- Opening Delimiter -

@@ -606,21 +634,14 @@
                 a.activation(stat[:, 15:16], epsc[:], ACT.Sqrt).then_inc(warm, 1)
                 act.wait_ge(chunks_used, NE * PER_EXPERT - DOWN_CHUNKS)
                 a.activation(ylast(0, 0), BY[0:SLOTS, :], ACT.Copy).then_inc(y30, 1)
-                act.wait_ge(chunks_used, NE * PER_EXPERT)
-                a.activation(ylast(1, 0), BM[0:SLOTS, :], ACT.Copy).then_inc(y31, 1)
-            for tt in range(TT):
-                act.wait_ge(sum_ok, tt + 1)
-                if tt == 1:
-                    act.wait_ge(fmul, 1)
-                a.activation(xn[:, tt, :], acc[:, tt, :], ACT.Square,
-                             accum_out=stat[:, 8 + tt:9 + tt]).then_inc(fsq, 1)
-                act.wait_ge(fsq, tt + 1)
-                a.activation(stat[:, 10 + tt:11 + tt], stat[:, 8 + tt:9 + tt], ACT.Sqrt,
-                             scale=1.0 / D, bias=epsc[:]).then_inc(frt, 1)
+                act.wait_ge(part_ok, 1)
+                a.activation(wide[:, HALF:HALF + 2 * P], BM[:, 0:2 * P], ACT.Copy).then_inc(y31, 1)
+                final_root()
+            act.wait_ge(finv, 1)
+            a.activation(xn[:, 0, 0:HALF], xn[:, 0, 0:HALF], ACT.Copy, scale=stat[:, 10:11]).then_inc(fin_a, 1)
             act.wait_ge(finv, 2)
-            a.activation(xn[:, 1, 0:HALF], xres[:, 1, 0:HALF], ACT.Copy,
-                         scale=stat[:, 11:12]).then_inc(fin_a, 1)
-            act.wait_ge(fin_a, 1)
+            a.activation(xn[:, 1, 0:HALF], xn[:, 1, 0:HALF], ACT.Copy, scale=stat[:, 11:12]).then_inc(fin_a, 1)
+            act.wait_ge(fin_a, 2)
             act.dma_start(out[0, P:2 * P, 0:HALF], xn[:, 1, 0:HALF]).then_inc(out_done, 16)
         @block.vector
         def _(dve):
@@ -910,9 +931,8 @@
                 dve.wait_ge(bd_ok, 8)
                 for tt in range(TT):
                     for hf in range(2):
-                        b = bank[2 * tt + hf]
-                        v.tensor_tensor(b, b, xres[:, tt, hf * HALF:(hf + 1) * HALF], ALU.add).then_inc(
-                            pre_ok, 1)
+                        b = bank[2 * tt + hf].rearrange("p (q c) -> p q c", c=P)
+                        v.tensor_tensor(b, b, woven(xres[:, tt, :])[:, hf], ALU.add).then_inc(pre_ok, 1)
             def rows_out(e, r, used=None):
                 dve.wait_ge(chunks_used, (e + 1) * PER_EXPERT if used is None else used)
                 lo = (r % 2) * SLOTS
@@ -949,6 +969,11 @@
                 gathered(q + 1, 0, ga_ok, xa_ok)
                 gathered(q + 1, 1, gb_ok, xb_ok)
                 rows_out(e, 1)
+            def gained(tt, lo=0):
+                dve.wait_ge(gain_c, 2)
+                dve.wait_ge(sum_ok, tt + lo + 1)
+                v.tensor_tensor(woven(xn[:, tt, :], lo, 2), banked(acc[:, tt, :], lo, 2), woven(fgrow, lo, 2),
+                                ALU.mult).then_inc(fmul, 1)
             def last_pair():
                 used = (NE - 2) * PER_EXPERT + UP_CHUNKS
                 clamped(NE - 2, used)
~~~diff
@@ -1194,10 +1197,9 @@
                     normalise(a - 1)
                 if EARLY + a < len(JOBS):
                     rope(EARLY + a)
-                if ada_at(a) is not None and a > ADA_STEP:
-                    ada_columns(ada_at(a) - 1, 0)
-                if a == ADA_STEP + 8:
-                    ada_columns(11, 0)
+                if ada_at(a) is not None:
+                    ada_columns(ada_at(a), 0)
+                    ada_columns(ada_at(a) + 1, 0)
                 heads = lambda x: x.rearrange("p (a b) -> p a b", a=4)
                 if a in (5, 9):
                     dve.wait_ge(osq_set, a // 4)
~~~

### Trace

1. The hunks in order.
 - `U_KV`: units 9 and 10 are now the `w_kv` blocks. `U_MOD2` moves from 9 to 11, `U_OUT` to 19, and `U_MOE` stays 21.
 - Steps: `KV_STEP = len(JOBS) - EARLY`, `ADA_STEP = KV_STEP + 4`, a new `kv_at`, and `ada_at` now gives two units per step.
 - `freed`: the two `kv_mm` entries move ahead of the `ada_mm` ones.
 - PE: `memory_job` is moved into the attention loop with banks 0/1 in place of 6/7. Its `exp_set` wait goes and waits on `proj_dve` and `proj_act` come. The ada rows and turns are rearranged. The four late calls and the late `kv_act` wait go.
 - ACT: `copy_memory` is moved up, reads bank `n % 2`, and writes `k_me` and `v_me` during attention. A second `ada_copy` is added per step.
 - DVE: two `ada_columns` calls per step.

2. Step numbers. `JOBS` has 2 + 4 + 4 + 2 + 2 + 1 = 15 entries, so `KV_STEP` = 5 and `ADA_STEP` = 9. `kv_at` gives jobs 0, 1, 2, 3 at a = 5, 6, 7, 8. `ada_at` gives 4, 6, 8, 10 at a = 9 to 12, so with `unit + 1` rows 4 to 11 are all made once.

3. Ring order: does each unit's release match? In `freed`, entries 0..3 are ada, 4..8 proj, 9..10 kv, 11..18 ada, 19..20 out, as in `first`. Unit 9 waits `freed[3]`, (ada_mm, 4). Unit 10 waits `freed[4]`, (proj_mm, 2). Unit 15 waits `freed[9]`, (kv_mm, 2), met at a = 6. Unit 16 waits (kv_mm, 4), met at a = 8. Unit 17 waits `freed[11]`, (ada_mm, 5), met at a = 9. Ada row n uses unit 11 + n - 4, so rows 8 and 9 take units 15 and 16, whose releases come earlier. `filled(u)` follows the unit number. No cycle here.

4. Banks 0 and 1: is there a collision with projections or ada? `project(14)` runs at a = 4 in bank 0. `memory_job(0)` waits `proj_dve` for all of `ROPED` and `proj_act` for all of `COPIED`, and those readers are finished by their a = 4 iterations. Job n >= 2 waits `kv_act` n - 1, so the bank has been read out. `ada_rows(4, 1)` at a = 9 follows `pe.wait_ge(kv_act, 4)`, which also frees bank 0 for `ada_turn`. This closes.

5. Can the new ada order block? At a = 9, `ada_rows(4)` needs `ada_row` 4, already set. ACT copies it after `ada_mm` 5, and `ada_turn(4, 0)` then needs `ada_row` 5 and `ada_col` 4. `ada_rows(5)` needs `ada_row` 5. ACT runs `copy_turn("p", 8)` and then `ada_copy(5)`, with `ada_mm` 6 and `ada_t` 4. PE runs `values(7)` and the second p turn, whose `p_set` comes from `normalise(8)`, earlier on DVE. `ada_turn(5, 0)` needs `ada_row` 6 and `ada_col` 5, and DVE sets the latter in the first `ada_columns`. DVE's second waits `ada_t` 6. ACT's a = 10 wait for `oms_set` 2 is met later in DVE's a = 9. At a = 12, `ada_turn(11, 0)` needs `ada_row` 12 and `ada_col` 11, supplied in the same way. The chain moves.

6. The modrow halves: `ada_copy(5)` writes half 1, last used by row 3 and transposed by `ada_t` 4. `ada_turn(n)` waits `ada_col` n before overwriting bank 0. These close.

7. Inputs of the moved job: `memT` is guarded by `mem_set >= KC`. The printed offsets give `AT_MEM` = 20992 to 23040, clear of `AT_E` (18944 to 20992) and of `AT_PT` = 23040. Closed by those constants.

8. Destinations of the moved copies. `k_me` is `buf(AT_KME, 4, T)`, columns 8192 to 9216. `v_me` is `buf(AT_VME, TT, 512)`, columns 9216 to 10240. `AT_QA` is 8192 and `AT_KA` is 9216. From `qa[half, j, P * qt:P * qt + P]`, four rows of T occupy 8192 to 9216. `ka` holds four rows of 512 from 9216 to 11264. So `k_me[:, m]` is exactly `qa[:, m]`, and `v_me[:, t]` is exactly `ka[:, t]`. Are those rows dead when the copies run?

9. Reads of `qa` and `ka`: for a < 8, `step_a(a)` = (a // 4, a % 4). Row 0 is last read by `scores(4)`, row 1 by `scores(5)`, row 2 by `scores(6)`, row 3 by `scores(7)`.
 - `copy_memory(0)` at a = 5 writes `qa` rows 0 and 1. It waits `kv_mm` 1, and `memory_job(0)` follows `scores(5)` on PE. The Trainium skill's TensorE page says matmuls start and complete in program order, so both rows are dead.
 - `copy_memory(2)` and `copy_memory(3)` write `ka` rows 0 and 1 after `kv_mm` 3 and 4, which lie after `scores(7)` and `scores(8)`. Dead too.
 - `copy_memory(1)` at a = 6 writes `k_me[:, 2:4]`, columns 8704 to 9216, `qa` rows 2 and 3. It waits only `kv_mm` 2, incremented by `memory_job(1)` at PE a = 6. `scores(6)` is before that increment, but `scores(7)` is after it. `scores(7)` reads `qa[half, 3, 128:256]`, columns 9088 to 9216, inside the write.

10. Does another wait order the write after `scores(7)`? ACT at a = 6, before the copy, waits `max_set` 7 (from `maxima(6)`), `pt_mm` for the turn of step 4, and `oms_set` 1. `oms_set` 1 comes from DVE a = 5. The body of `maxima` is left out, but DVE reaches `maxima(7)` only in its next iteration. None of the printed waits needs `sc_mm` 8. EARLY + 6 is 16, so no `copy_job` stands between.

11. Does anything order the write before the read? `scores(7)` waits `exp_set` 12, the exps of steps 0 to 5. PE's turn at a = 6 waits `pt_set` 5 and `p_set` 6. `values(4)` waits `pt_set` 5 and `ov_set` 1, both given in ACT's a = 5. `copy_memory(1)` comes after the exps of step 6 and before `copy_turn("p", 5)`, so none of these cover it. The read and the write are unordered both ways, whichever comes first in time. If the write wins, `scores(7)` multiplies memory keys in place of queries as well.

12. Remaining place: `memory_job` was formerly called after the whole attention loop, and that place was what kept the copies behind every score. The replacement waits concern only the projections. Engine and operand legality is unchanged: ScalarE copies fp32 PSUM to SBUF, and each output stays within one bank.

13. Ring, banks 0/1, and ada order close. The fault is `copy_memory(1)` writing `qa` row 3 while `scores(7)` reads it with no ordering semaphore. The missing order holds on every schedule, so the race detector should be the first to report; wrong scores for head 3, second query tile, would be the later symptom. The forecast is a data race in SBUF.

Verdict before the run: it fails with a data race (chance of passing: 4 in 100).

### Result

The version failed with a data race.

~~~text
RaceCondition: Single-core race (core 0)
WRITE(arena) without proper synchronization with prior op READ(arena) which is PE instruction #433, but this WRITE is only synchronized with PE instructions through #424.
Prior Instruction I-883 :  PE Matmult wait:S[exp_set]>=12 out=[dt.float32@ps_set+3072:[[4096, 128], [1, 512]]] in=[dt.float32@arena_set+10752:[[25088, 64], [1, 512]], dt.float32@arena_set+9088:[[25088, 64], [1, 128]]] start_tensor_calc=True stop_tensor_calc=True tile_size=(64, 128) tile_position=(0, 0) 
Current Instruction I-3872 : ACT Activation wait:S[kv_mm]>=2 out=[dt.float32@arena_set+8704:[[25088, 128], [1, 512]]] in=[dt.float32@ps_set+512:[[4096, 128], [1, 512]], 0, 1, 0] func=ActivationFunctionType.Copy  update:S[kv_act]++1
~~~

- Closing Delimiter -

» Work request
From the records above, retype only the lines starting at the line that contains "units 9 and" and ending at the line that contains "units per step.", both included.

» Written answer
 - `U_KV`: units 9 and 10 are now the `w_kv` blocks. `U_MOD2` moves from 9 to 11, `U_OUT` to 19, and `U_MOE` stays 21.
 - Steps: `KV_STEP = len(JOBS) - EARLY`, `ADA_STEP = KV_STEP + 4`, a new `kv_at`, and `ada_at` now gives two units per step.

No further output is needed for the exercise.